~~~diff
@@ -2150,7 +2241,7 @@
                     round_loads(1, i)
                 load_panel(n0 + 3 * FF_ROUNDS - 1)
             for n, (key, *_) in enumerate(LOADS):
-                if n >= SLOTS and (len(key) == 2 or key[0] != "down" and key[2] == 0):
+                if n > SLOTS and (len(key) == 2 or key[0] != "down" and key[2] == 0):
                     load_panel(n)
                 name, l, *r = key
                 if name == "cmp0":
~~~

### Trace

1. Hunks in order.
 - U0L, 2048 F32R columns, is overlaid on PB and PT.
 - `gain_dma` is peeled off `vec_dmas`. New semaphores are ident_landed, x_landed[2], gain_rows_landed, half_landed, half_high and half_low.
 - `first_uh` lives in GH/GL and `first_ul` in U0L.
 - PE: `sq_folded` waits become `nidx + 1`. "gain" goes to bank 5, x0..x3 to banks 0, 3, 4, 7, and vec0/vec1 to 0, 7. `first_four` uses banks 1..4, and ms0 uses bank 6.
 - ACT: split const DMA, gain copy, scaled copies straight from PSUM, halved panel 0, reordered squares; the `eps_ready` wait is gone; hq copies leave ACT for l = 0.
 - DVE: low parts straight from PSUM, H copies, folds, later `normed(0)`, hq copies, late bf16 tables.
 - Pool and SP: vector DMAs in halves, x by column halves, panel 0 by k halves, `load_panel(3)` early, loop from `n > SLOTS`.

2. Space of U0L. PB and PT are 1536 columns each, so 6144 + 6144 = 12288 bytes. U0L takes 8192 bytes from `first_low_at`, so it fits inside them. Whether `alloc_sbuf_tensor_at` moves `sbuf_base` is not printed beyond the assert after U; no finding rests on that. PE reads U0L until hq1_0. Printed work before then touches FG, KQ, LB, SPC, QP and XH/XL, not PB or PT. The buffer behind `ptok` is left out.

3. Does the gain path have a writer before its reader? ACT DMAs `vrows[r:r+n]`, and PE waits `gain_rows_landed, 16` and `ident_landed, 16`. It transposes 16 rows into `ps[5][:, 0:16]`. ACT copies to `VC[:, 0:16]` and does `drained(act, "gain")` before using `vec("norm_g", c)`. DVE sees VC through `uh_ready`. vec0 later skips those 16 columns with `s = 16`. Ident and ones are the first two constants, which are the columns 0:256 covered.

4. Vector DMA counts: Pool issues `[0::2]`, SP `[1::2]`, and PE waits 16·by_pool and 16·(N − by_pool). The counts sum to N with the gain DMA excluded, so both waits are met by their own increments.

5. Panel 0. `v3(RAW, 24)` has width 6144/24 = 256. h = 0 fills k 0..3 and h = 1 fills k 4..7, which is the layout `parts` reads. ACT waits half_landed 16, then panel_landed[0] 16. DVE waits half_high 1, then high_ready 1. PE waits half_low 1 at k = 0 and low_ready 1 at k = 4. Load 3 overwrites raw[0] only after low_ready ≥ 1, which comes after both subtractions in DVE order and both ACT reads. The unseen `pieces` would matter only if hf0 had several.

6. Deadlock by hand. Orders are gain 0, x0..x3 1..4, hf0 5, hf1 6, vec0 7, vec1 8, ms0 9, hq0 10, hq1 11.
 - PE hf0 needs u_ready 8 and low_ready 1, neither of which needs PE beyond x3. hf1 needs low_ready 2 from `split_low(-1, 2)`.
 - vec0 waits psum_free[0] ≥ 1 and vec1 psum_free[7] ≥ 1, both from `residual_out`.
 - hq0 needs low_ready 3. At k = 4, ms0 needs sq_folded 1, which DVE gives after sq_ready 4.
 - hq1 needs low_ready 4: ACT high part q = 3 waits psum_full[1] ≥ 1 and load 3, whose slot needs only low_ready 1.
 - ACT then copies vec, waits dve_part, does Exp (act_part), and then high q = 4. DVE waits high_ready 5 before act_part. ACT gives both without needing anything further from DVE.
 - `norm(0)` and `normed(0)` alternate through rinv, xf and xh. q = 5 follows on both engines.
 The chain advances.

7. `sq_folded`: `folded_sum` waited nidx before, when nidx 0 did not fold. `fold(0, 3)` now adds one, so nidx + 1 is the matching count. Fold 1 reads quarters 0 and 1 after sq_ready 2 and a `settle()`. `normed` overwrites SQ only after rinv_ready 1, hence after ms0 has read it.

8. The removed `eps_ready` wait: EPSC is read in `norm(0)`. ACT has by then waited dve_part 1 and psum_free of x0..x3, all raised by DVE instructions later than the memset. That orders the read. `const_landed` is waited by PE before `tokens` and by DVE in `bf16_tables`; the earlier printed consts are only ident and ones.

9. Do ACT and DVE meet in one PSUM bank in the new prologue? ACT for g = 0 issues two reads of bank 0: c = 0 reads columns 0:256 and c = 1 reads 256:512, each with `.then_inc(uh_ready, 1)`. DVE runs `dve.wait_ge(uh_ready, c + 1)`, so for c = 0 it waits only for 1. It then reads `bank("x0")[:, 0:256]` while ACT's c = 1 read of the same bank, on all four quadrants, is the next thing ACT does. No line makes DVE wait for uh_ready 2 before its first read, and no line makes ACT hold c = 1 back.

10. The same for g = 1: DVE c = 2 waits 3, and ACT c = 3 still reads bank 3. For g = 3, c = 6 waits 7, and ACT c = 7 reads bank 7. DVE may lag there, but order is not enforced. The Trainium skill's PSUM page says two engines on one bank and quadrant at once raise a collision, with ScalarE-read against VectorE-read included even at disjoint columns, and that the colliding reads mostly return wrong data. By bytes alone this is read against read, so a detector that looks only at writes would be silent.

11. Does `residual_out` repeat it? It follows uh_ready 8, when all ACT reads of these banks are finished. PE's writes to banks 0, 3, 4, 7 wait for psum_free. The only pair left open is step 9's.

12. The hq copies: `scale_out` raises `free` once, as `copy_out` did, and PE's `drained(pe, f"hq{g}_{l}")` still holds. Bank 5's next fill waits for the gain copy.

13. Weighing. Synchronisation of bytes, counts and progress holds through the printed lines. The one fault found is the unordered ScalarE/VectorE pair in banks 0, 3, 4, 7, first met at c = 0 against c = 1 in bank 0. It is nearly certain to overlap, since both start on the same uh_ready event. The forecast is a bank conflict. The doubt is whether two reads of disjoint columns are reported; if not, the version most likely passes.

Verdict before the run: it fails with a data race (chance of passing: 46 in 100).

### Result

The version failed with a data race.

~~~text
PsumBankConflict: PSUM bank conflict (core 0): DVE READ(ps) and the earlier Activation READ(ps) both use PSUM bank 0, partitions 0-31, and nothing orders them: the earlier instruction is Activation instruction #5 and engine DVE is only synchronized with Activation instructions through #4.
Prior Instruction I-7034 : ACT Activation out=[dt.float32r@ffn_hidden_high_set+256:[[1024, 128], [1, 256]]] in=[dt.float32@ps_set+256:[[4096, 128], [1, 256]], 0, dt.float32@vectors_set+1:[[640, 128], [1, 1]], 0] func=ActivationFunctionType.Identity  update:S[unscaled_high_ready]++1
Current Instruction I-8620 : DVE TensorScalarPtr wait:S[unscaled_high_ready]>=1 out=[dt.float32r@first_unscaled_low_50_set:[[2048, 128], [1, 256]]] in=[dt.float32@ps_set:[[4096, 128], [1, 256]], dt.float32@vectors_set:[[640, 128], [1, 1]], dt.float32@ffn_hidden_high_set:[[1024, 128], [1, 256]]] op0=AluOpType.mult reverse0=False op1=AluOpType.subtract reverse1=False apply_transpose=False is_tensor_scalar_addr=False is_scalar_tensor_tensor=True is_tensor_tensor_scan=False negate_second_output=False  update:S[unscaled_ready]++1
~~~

════════

About this task ->
When a line in the records above contains the word "follows", copy it.

Solution below ->
 - `norm(0)` and `normed(0)` alternate through rinv, xf and xh. q = 5 follows on both engines.
11. Does `residual_out` repeat it? It follows uh_ready 8, when all ACT reads of these banks are finished. PE's writes to banks 0, 3, 4, 7 wait for psum_free. The only pair left open is step 9's.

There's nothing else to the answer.